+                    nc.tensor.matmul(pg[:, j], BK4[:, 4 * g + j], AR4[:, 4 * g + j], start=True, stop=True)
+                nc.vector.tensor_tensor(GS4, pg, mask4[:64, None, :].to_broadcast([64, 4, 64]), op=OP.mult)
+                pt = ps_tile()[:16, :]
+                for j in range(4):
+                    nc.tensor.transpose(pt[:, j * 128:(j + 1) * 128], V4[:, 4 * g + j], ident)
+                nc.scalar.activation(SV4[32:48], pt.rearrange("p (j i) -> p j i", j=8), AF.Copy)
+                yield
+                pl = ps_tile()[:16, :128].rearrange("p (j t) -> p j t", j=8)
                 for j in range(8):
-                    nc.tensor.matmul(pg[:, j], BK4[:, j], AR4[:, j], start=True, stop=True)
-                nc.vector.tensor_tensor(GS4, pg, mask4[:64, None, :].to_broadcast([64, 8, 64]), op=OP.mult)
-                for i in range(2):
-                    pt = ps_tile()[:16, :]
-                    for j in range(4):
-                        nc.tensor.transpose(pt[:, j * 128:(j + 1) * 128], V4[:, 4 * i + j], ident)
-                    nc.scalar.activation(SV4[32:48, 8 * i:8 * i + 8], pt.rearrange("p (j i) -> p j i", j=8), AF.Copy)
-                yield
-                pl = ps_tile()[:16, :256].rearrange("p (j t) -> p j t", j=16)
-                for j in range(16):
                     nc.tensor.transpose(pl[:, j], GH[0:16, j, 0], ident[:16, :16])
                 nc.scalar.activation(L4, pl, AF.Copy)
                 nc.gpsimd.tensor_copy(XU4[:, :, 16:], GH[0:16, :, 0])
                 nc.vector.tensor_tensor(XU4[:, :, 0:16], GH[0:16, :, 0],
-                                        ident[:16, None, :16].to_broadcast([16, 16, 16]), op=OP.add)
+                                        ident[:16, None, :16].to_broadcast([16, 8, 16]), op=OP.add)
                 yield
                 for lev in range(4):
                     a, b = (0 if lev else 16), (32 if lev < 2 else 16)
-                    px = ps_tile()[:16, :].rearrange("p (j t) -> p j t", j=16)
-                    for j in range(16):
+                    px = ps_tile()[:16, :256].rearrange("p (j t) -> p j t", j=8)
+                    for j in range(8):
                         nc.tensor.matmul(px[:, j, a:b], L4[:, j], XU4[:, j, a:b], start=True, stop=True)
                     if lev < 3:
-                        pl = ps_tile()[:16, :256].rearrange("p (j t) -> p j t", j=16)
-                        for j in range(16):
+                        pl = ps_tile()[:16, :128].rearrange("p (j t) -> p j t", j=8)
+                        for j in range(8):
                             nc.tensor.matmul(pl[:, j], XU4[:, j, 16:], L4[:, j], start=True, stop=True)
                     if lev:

◆ **INSTRUCTIONS TO FOLLOW**
Every line of the listing should be printed again exactly.

◆ **EXPECTED ANSWER**
+                    nc.tensor.matmul(pg[:, j], BK4[:, 4 * g + j], AR4[:, 4 * g + j], start=True, stop=True)
+                nc.vector.tensor_tensor(GS4, pg, mask4[:64, None, :].to_broadcast([64, 4, 64]), op=OP.mult)
+                pt = ps_tile()[:16, :]
+                for j in range(4):
+                    nc.tensor.transpose(pt[:, j * 128:(j + 1) * 128], V4[:, 4 * g + j], ident)
+                nc.scalar.activation(SV4[32:48], pt.rearrange("p (j i) -> p j i", j=8), AF.Copy)
+                yield
+                pl = ps_tile()[:16, :128].rearrange("p (j t) -> p j t", j=8)
                 for j in range(8):
-                    nc.tensor.matmul(pg[:, j], BK4[:, j], AR4[:, j], start=True, stop=True)
-                nc.vector.tensor_tensor(GS4, pg, mask4[:64, None, :].to_broadcast([64, 8, 64]), op=OP.mult)
-                for i in range(2):
-                    pt = ps_tile()[:16, :]
-                    for j in range(4):
-                        nc.tensor.transpose(pt[:, j * 128:(j + 1) * 128], V4[:, 4 * i + j], ident)
-                    nc.scalar.activation(SV4[32:48, 8 * i:8 * i + 8], pt.rearrange("p (j i) -> p j i", j=8), AF.Copy)
-                yield
-                pl = ps_tile()[:16, :256].rearrange("p (j t) -> p j t", j=16)
-                for j in range(16):
                     nc.tensor.transpose(pl[:, j], GH[0:16, j, 0], ident[:16, :16])
                 nc.scalar.activation(L4, pl, AF.Copy)
                 nc.gpsimd.tensor_copy(XU4[:, :, 16:], GH[0:16, :, 0])
                 nc.vector.tensor_tensor(XU4[:, :, 0:16], GH[0:16, :, 0],
-                                        ident[:16, None, :16].to_broadcast([16, 16, 16]), op=OP.add)
+                                        ident[:16, None, :16].to_broadcast([16, 8, 16]), op=OP.add)
                 yield
                 for lev in range(4):
                     a, b = (0 if lev else 16), (32 if lev < 2 else 16)
-                    px = ps_tile()[:16, :].rearrange("p (j t) -> p j t", j=16)
-                    for j in range(16):
+                    px = ps_tile()[:16, :256].rearrange("p (j t) -> p j t", j=8)
+                    for j in range(8):
                         nc.tensor.matmul(px[:, j, a:b], L4[:, j], XU4[:, j, a:b], start=True, stop=True)
                     if lev < 3:
-                        pl = ps_tile()[:16, :256].rearrange("p (j t) -> p j t", j=16)
-                        for j in range(16):
+                        pl = ps_tile()[:16, :128].rearrange("p (j t) -> p j t", j=8)
+                        for j in range(8):
                             nc.tensor.matmul(pl[:, j], XU4[:, j, 16:], L4[:, j], start=True, stop=True)
                     if lev:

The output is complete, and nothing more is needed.